TASK OBJECTIVE:
The line containing "2. What remains" marks the end: write out exactly every line from the first line of the data below through that line, and only those.

RECORDS FOR THIS TASK:
------
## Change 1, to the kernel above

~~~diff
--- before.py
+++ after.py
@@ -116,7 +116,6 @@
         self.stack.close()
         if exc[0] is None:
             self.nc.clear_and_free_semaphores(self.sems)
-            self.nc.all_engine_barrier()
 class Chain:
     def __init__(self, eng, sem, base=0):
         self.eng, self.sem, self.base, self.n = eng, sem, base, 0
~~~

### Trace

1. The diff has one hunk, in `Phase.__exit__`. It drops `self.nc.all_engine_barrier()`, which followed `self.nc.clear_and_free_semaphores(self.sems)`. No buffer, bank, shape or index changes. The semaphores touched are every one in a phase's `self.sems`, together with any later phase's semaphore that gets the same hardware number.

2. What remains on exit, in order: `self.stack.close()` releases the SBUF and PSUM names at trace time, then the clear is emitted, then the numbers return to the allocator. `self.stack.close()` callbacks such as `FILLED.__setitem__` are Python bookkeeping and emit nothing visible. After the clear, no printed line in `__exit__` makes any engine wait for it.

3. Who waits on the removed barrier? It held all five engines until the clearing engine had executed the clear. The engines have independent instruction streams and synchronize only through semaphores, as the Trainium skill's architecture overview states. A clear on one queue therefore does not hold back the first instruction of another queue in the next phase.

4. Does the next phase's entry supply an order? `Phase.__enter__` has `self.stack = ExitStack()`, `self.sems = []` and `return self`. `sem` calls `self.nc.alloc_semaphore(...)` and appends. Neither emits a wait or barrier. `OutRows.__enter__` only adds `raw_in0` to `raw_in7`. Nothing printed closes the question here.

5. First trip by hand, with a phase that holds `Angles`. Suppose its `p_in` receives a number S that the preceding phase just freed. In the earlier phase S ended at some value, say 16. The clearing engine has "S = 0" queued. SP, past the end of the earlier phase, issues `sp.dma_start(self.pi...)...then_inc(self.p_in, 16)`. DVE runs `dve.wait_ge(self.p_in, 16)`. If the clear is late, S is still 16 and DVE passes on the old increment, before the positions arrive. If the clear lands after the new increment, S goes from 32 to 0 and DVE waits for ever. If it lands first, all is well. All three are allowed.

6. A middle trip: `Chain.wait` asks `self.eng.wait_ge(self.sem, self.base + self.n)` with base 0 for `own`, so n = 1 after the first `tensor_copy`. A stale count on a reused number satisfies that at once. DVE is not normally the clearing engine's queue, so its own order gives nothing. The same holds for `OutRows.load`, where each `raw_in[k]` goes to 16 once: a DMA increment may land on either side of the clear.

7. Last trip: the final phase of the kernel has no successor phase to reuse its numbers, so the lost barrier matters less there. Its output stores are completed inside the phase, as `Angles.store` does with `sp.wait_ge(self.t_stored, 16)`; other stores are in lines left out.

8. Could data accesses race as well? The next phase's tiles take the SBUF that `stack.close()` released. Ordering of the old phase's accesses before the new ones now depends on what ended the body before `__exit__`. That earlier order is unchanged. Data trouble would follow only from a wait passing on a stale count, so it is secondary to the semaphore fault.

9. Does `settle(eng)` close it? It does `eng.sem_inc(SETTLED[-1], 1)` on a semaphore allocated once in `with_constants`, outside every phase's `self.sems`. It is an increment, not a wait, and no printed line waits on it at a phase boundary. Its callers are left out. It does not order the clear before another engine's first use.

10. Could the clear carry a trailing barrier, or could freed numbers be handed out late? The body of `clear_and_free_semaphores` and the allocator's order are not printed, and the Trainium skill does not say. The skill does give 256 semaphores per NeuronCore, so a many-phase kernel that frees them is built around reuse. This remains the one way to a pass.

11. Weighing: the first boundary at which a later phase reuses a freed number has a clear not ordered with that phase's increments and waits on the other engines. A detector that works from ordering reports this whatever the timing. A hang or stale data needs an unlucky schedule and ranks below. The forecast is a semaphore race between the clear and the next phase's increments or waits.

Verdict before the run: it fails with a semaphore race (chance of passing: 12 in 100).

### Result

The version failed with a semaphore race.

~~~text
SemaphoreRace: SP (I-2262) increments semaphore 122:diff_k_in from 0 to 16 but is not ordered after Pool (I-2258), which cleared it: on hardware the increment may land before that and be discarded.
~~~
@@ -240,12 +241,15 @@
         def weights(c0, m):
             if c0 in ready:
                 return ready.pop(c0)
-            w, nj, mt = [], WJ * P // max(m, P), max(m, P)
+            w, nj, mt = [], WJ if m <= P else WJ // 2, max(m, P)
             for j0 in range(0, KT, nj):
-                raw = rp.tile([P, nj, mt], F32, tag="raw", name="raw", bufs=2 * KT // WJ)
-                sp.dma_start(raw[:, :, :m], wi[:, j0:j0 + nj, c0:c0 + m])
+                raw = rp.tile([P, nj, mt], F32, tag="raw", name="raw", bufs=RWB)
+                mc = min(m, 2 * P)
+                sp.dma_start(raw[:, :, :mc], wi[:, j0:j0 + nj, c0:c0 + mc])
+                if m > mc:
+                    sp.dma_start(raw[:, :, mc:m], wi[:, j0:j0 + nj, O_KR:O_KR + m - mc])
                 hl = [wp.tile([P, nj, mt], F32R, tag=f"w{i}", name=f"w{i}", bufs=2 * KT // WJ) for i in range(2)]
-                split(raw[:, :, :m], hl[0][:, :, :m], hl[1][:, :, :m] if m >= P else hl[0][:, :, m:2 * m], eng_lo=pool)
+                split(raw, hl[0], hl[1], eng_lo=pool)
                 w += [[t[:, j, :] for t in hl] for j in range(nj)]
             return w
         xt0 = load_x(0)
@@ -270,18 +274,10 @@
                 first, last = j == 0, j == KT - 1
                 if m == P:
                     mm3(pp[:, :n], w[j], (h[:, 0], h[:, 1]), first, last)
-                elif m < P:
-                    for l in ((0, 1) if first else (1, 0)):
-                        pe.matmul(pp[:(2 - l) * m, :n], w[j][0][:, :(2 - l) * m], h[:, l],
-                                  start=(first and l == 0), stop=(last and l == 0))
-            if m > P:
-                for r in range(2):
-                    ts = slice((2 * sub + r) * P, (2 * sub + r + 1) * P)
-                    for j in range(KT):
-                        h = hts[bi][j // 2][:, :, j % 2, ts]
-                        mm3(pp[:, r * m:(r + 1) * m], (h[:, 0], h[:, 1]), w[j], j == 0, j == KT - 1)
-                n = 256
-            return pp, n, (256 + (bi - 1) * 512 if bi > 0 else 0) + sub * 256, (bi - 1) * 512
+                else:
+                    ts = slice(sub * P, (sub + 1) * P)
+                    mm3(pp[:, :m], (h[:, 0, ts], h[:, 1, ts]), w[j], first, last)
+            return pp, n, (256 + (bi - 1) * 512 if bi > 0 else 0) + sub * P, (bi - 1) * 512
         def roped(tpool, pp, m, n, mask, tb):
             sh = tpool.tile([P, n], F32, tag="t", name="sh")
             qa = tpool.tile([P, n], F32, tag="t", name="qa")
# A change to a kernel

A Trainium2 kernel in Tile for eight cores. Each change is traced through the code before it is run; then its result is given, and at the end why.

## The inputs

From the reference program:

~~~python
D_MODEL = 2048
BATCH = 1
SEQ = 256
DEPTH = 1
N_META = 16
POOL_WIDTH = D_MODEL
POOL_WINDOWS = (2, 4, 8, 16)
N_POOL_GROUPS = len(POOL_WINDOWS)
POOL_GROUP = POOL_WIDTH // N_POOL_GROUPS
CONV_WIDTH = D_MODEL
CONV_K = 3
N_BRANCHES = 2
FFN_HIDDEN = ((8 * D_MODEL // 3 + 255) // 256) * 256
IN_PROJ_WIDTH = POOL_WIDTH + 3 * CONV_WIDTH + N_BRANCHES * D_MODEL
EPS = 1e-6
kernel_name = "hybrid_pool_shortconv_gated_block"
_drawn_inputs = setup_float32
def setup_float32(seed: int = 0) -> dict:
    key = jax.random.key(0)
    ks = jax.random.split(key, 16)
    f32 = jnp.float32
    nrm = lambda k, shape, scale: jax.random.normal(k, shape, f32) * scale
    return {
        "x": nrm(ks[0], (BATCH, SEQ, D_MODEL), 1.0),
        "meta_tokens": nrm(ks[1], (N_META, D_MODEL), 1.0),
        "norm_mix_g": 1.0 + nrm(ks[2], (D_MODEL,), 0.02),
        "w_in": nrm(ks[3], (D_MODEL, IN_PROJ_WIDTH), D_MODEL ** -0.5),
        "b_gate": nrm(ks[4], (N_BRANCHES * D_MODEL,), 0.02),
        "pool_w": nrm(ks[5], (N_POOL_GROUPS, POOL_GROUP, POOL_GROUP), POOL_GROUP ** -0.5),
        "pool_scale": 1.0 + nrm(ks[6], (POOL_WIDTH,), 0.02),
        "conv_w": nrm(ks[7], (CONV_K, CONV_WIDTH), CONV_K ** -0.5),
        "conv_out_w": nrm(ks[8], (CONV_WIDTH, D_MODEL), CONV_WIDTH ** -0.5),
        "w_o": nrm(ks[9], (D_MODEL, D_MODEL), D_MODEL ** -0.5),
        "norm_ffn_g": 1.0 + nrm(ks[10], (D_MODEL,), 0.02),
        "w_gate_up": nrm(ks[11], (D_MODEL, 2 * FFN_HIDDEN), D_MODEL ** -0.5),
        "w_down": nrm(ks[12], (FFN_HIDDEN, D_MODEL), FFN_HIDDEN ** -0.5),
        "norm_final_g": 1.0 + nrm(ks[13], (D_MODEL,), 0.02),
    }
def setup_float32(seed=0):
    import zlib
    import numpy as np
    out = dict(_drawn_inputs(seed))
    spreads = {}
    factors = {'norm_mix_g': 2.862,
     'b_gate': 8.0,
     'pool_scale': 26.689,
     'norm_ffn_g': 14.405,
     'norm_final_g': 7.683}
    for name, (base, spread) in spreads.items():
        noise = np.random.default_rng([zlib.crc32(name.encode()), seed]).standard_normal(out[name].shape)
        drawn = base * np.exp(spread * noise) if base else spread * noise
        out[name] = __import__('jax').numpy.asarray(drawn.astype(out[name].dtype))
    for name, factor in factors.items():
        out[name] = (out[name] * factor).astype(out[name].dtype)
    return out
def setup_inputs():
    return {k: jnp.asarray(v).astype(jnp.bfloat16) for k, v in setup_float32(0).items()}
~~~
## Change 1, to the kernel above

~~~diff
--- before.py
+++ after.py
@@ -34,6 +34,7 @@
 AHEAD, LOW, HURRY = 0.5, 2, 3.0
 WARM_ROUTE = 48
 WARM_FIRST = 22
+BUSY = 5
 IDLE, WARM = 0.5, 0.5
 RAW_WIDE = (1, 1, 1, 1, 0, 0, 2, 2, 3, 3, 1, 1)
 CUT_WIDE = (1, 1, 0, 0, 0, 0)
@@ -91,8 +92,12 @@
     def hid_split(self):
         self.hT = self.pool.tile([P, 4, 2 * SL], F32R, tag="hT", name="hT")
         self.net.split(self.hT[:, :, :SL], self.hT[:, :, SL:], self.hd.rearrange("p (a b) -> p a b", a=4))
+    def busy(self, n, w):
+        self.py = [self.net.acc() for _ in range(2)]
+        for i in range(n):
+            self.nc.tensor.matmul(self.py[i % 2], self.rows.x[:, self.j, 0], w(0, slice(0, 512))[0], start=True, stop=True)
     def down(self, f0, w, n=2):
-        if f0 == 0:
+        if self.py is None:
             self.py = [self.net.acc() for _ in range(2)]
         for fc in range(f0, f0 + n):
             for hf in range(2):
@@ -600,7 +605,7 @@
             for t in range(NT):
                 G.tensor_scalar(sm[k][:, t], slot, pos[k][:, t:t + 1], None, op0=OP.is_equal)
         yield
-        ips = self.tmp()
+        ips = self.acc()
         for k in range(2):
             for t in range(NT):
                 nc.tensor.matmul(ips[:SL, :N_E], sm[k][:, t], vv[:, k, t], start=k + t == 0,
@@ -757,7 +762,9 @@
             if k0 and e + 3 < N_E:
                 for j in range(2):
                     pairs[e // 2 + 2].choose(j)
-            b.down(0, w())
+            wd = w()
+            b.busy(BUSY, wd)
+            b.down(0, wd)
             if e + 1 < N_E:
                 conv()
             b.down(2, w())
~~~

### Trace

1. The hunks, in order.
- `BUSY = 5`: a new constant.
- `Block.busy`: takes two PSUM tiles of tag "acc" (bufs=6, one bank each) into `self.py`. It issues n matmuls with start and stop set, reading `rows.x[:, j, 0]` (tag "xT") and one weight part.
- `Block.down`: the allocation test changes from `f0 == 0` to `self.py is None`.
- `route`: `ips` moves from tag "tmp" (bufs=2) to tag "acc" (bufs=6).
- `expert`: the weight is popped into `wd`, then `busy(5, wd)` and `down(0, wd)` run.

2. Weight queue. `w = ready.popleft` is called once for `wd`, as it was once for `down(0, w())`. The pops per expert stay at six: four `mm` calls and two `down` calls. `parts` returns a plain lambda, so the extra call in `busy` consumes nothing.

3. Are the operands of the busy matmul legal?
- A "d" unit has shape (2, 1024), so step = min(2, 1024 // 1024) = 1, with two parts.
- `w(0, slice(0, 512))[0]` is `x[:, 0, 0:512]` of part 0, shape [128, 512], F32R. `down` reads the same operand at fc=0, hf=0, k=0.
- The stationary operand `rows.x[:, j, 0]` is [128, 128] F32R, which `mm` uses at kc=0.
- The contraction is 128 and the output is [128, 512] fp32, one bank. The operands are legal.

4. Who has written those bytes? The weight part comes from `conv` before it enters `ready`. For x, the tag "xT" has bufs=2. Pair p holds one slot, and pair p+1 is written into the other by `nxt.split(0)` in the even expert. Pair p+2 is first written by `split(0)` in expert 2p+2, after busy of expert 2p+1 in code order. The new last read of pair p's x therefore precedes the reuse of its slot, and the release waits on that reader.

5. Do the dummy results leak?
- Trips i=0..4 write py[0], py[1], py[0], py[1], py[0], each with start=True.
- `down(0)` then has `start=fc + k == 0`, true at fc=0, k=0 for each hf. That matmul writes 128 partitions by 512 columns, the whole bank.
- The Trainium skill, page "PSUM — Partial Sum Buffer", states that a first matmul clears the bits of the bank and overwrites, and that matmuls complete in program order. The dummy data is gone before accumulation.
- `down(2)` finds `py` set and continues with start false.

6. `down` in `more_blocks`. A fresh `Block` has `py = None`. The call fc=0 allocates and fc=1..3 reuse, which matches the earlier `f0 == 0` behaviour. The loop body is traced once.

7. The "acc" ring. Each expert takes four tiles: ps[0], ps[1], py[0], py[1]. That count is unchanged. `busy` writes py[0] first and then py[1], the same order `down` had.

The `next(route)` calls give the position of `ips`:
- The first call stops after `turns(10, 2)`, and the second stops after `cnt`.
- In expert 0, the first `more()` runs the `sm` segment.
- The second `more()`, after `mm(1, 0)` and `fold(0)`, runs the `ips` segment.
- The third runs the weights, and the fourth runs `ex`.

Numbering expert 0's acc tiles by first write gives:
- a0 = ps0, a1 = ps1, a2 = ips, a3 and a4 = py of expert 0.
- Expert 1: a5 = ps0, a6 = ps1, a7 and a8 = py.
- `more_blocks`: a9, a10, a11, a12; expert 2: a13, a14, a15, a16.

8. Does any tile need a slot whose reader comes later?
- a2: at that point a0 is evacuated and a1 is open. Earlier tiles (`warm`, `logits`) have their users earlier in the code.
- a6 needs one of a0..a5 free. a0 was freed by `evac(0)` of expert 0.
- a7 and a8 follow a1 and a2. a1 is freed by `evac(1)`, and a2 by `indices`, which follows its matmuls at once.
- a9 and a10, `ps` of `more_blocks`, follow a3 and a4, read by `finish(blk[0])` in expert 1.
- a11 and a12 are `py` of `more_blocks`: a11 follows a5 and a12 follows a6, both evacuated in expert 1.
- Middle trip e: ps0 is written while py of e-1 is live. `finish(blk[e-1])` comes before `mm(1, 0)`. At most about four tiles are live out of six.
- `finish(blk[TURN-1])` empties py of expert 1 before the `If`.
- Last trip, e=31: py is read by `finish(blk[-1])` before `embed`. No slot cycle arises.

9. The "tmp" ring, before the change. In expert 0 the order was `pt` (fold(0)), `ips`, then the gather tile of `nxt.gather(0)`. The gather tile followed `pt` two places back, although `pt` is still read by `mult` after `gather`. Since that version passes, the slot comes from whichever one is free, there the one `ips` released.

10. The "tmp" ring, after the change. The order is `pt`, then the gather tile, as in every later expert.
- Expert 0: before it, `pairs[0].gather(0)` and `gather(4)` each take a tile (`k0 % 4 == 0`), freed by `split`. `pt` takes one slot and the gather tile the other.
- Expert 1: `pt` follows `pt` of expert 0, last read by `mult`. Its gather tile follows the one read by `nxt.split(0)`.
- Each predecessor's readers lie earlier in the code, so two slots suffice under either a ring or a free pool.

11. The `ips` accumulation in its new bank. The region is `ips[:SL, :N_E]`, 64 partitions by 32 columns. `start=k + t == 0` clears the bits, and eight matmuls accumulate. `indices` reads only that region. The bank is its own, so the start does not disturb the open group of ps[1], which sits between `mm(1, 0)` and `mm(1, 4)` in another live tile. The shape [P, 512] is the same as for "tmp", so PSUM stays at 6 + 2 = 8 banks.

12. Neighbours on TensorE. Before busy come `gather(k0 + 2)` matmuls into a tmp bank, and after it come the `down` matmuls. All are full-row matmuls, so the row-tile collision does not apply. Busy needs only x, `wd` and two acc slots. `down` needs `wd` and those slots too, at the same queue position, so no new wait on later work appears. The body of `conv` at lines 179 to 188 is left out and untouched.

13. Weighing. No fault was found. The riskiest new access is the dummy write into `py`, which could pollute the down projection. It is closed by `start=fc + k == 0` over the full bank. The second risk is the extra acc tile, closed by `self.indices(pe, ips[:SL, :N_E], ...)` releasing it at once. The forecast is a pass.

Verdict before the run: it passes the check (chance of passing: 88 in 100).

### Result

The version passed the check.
------
SOLUTION FOR THIS EXERCISE:
## Change 1, to the kernel above

~~~diff
--- before.py
+++ after.py
@@ -116,7 +116,6 @@
         self.stack.close()
         if exc[0] is None:
             self.nc.clear_and_free_semaphores(self.sems)
-            self.nc.all_engine_barrier()
 class Chain:
     def __init__(self, eng, sem, base=0):
         self.eng, self.sem, self.base, self.n = eng, sem, base, 0
~~~

### Trace

1. The diff has one hunk, in `Phase.__exit__`. It drops `self.nc.all_engine_barrier()`, which followed `self.nc.clear_and_free_semaphores(self.sems)`. No buffer, bank, shape or index changes. The semaphores touched are every one in a phase's `self.sems`, together with any later phase's semaphore that gets the same hardware number.

2. What remains on exit, in order: `self.stack.close()` releases the SBUF and PSUM names at trace time, then the clear is emitted, then the numbers return to the allocator. `self.stack.close()` callbacks such as `FILLED.__setitem__` are Python bookkeeping and emit nothing visible. After the clear, no printed line in `__exit__` makes any engine wait for it.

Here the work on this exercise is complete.